### Exercise description:
Each line holding the string "factors" is to be copied from the data.

### Data items:
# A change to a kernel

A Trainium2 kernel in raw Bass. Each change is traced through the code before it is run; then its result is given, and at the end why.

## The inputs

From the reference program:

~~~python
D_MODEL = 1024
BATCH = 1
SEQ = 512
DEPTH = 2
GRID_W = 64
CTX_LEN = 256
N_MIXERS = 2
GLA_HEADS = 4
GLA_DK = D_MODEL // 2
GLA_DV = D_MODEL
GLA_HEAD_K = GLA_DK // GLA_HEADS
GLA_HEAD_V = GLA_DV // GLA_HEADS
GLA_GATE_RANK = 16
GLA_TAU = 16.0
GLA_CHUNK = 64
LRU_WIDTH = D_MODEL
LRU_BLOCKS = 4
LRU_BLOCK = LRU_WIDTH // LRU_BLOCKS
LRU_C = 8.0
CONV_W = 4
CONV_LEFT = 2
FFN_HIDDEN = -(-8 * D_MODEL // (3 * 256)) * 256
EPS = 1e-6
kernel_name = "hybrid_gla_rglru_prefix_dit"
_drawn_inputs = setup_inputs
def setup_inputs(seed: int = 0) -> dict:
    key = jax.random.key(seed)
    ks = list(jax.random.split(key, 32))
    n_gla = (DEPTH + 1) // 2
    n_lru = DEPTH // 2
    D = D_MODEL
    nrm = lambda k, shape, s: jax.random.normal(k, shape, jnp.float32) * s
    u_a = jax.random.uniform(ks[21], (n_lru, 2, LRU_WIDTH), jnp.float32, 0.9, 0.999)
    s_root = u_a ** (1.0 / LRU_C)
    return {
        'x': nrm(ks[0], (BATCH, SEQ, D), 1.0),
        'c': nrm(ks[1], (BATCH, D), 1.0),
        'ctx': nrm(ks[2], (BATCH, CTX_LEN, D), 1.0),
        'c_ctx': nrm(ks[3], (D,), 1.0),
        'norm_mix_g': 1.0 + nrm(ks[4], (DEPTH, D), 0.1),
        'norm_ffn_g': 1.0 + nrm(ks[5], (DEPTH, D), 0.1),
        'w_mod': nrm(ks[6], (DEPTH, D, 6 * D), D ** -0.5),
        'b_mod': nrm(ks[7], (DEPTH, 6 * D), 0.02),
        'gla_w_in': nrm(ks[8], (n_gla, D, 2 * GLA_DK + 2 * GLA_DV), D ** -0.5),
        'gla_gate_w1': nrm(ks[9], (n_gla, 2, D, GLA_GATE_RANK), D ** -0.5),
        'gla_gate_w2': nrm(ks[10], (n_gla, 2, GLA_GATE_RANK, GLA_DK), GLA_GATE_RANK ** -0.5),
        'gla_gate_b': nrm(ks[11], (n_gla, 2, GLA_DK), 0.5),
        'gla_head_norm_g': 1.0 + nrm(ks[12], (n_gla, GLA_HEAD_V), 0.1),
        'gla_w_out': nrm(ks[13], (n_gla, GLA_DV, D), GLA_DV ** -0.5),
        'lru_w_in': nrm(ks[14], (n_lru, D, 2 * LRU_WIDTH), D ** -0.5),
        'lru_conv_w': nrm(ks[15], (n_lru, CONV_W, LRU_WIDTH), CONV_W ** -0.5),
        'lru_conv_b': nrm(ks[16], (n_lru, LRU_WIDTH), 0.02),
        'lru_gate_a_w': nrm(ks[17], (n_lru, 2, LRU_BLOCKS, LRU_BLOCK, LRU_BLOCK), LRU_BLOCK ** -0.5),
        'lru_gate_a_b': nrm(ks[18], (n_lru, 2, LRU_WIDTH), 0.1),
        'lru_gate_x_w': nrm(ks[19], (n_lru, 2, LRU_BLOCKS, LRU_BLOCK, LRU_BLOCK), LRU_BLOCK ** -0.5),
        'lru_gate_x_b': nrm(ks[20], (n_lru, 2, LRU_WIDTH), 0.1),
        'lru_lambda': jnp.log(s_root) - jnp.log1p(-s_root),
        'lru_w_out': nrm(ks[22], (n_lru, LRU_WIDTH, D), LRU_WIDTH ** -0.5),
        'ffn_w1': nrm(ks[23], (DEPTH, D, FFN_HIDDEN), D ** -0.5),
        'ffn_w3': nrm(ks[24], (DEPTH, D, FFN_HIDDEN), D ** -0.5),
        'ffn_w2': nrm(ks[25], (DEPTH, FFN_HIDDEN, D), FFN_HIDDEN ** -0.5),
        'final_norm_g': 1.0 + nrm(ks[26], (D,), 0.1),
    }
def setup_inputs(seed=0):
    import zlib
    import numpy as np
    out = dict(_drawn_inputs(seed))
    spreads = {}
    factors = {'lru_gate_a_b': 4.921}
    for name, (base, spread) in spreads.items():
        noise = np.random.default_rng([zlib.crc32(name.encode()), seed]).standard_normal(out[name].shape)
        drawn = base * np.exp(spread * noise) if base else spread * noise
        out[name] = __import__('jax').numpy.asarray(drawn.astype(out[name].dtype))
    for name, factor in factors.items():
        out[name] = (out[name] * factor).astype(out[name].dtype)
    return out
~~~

### Solution for this task:
    factors = {'lru_gate_a_b': 4.921}
    for name, factor in factors.items():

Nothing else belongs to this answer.